====== RECORDS PROVIDED
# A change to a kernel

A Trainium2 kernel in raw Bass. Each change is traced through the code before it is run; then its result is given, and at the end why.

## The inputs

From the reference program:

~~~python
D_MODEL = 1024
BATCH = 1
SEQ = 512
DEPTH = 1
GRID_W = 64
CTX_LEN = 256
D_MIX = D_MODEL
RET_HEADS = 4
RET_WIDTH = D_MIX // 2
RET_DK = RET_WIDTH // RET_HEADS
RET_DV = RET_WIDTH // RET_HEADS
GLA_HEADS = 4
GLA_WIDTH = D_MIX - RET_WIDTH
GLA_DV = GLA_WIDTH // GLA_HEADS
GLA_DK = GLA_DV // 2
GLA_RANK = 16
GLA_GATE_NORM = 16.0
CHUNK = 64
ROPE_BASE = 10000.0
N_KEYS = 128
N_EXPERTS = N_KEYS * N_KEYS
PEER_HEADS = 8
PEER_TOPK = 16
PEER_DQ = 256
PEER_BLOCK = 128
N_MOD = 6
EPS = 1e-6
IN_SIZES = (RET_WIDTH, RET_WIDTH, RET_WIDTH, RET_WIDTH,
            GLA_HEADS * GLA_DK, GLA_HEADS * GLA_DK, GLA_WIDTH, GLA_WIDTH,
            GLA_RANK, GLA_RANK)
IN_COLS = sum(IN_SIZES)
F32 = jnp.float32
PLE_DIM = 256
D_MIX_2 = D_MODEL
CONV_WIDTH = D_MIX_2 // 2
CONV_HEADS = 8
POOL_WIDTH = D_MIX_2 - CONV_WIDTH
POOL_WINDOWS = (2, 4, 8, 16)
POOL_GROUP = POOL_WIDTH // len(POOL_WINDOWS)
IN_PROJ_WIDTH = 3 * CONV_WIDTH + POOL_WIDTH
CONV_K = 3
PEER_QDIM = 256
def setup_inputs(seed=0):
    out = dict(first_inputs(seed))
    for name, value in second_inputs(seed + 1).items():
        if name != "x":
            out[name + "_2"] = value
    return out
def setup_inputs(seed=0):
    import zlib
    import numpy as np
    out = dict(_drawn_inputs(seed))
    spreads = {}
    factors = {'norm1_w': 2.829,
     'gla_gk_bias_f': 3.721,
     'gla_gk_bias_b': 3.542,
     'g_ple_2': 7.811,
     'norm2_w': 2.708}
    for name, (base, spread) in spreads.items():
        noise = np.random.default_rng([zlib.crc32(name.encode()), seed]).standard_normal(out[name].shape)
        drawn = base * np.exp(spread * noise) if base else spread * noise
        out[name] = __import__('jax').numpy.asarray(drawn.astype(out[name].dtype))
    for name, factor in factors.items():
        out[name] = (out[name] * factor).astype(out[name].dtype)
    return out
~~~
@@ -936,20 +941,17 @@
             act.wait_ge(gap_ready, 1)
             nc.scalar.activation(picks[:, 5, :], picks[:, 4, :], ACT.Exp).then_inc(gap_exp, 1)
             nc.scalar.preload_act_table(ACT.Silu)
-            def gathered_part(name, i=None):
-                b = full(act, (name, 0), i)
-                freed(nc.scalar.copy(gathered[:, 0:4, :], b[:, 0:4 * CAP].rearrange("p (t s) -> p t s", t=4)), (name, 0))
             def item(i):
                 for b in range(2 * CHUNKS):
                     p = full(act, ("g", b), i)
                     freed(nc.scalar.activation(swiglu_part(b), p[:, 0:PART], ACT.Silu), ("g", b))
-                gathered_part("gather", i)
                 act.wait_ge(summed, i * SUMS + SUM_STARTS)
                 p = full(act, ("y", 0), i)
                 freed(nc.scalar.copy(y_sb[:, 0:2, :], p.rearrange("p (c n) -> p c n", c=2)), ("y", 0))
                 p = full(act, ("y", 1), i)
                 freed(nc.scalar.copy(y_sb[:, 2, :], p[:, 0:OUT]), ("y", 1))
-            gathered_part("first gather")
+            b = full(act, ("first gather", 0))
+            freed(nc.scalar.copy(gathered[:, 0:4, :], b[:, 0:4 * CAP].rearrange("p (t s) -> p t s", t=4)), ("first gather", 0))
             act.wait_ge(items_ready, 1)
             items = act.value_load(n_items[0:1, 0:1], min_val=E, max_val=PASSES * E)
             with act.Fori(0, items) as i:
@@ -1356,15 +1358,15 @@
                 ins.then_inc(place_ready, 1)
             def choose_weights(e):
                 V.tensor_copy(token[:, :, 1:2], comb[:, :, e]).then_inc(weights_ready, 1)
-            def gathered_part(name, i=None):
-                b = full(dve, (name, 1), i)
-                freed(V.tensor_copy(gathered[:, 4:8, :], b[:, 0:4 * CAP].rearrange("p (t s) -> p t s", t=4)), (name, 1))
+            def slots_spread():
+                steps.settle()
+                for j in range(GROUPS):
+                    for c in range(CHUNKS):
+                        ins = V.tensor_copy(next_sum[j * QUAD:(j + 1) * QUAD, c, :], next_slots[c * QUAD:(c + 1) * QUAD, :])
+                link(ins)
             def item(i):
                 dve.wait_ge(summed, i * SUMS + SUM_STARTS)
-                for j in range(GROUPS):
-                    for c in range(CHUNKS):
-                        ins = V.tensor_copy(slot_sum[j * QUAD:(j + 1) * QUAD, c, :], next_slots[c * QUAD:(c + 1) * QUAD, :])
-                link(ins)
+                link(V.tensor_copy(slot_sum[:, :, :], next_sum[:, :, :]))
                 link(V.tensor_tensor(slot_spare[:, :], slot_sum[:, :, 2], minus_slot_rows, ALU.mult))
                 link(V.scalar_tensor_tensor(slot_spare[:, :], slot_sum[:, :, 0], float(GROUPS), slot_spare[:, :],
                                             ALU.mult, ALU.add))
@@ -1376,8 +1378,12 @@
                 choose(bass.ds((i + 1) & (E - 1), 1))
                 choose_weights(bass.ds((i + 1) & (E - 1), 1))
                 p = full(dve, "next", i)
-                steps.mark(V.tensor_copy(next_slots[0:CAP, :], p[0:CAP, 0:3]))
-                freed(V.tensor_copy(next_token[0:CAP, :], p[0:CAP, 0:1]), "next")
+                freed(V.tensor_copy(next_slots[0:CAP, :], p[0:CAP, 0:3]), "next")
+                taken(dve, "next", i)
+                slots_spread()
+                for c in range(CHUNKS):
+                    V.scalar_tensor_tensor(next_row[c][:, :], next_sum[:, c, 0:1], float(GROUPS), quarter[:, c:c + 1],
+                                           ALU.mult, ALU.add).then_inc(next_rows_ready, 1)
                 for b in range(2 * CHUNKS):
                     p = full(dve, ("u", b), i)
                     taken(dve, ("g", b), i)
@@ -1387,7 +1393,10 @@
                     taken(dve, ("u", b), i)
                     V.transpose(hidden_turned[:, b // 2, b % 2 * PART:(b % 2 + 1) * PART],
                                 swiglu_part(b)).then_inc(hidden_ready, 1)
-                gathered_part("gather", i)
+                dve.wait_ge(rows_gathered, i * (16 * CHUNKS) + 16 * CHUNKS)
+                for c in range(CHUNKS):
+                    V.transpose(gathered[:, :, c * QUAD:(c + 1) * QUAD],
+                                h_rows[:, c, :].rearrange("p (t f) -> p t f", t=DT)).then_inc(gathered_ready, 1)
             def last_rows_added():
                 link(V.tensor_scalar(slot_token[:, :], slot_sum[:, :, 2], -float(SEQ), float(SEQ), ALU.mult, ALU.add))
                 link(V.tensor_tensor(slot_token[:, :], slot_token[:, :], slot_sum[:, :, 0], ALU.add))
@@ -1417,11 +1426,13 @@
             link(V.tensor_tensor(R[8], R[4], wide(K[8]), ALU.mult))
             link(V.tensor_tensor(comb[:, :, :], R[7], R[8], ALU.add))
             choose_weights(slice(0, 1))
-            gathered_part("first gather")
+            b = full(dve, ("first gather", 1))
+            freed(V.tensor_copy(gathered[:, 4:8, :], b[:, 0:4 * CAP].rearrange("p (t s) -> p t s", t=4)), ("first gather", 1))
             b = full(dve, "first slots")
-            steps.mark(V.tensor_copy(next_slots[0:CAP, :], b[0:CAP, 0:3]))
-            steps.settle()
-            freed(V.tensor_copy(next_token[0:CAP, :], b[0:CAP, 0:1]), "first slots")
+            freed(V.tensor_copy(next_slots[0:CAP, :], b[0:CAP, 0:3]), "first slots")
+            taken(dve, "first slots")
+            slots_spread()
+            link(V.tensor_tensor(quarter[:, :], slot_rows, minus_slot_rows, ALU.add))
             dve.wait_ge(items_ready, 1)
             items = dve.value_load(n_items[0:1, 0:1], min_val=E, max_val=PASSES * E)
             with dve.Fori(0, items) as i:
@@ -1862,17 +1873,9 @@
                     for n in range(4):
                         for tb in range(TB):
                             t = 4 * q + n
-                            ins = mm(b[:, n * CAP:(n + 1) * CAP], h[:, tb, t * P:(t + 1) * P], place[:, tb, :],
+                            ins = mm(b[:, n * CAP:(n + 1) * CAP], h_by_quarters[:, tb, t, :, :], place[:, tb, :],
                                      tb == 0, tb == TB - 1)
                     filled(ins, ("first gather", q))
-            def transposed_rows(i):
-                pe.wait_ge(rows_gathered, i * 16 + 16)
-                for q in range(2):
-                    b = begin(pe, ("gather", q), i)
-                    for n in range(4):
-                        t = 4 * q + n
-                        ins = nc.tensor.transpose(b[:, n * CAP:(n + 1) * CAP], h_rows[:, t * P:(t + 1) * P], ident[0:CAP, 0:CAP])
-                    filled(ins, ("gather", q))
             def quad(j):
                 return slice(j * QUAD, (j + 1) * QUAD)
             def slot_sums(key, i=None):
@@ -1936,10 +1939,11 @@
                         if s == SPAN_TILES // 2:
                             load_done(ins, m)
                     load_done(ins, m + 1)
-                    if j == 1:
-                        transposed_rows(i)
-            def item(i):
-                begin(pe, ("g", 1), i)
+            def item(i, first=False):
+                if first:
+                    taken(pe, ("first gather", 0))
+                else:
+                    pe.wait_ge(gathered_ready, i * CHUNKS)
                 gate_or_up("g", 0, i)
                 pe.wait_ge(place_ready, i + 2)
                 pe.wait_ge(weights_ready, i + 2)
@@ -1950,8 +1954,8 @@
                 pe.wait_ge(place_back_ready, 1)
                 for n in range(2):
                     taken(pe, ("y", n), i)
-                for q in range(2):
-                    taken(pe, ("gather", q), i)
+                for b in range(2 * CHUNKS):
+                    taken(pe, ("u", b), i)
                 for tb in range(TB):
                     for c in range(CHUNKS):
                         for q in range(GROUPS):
============
TASK TO COMPLETE:
From the listing above, return the lines starting at the one with "P], ident[0:CAP, 0:CAP])" and ending at the one with "-1950,8 +1954,8 @@", both kept, exactly as they appear and nothing more.

ANSWER SPACE:
-                        ins = nc.tensor.transpose(b[:, n * CAP:(n + 1) * CAP], h_rows[:, t * P:(t + 1) * P], ident[0:CAP, 0:CAP])
-                    filled(ins, ("gather", q))
             def quad(j):
                 return slice(j * QUAD, (j + 1) * QUAD)
             def slot_sums(key, i=None):
@@ -1936,10 +1939,11 @@
                         if s == SPAN_TILES // 2:
                             load_done(ins, m)
                     load_done(ins, m + 1)
-                    if j == 1:
-                        transposed_rows(i)
-            def item(i):
-                begin(pe, ("g", 1), i)
+            def item(i, first=False):
+                if first:
+                    taken(pe, ("first gather", 0))
+                else:
+                    pe.wait_ge(gathered_ready, i * CHUNKS)
                 gate_or_up("g", 0, i)
                 pe.wait_ge(place_ready, i + 2)
                 pe.wait_ge(weights_ready, i + 2)
@@ -1950,8 +1954,8 @@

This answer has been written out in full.